+++ Available data

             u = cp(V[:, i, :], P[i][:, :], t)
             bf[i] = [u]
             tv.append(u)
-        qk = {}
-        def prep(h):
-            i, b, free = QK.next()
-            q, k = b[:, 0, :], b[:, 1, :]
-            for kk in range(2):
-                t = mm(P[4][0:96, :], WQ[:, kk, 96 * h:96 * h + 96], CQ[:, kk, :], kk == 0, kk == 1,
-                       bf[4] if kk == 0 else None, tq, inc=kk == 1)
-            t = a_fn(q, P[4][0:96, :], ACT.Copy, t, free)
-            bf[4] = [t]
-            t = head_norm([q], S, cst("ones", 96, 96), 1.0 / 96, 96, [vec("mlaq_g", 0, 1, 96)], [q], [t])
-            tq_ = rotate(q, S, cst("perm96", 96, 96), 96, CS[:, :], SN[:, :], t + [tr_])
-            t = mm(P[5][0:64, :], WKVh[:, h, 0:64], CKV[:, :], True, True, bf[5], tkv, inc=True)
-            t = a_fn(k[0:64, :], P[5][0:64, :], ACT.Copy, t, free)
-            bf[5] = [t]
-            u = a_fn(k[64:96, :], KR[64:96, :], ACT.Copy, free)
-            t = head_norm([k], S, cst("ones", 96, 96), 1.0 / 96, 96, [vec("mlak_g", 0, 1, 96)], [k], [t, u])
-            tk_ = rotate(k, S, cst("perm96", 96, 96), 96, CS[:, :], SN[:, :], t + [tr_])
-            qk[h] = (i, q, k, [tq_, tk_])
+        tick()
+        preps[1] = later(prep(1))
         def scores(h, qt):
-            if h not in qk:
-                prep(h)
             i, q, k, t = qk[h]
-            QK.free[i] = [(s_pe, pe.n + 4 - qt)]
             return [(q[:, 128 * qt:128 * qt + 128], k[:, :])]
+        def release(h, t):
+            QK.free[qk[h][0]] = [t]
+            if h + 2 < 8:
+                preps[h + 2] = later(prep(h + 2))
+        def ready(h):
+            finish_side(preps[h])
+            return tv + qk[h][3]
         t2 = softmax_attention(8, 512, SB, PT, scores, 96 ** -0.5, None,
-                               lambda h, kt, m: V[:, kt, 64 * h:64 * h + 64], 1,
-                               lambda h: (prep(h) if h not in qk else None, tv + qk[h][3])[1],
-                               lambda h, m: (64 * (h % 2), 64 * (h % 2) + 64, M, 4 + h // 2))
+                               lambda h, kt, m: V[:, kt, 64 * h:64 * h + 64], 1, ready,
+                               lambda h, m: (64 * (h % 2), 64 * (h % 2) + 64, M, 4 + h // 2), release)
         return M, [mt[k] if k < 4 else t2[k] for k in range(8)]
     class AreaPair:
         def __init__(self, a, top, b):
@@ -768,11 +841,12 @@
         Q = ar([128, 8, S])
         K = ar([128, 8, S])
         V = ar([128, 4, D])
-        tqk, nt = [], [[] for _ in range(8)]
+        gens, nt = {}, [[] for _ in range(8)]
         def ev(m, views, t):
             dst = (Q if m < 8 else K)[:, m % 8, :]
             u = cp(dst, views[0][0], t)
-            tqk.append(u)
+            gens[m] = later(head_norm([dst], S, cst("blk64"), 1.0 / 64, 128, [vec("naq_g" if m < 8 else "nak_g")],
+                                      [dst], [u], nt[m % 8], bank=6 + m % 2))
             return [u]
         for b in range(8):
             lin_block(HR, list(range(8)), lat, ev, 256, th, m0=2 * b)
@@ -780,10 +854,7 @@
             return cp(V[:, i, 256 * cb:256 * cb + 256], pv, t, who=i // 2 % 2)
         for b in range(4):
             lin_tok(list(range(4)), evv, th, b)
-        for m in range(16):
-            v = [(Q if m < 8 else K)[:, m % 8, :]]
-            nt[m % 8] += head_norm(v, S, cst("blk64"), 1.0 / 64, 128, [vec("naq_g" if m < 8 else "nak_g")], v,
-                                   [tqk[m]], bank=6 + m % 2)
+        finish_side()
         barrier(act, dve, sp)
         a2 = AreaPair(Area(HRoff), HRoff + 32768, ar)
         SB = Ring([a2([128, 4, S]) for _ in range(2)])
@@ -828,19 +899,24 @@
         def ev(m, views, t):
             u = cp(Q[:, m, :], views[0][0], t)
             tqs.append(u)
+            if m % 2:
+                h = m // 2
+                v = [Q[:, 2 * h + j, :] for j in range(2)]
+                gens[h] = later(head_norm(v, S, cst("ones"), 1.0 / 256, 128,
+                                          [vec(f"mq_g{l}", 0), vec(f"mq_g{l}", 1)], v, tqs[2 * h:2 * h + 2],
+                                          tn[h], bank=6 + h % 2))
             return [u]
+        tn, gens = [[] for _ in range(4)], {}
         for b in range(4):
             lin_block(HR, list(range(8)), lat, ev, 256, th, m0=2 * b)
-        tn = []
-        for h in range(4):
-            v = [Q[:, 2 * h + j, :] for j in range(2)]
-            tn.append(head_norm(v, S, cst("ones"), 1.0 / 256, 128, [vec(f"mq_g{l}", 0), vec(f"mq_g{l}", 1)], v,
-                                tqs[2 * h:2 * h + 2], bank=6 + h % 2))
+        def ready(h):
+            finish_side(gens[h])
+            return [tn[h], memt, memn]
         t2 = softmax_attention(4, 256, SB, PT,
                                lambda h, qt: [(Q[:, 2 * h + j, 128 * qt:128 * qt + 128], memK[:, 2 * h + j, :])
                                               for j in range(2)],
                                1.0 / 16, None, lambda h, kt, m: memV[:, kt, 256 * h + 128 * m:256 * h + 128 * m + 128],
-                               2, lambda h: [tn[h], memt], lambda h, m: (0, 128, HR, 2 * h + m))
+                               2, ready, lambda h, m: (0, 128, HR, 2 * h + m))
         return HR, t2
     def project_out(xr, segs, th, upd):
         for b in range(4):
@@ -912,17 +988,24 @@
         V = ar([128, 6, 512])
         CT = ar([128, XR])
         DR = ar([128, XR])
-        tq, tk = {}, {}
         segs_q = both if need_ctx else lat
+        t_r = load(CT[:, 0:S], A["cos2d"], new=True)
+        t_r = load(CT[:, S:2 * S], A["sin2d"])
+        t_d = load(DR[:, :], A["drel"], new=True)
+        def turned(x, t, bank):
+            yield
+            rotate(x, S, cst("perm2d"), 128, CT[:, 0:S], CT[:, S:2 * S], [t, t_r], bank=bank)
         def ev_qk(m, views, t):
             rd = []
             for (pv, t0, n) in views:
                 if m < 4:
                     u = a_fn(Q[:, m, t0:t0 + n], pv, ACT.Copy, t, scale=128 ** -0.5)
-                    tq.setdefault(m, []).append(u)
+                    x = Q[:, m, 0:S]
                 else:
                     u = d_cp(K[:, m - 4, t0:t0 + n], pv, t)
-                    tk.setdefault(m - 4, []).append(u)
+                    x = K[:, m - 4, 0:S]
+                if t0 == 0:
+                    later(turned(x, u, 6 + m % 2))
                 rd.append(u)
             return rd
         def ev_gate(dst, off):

++++++

Work instruction:
Search the records for the string "ones" and return every line in which it occurs.

Solution for this task:
-            t = head_norm([q], S, cst("ones", 96, 96), 1.0 / 96, 96, [vec("mlaq_g", 0, 1, 96)], [q], [t])
-            t = head_norm([k], S, cst("ones", 96, 96), 1.0 / 96, 96, [vec("mlak_g", 0, 1, 96)], [k], [t, u])
+                gens[h] = later(head_norm(v, S, cst("ones"), 1.0 / 256, 128,
-            tn.append(head_norm(v, S, cst("ones"), 1.0 / 256, 128, [vec(f"mq_g{l}", 0), vec(f"mq_g{l}", 1)], v,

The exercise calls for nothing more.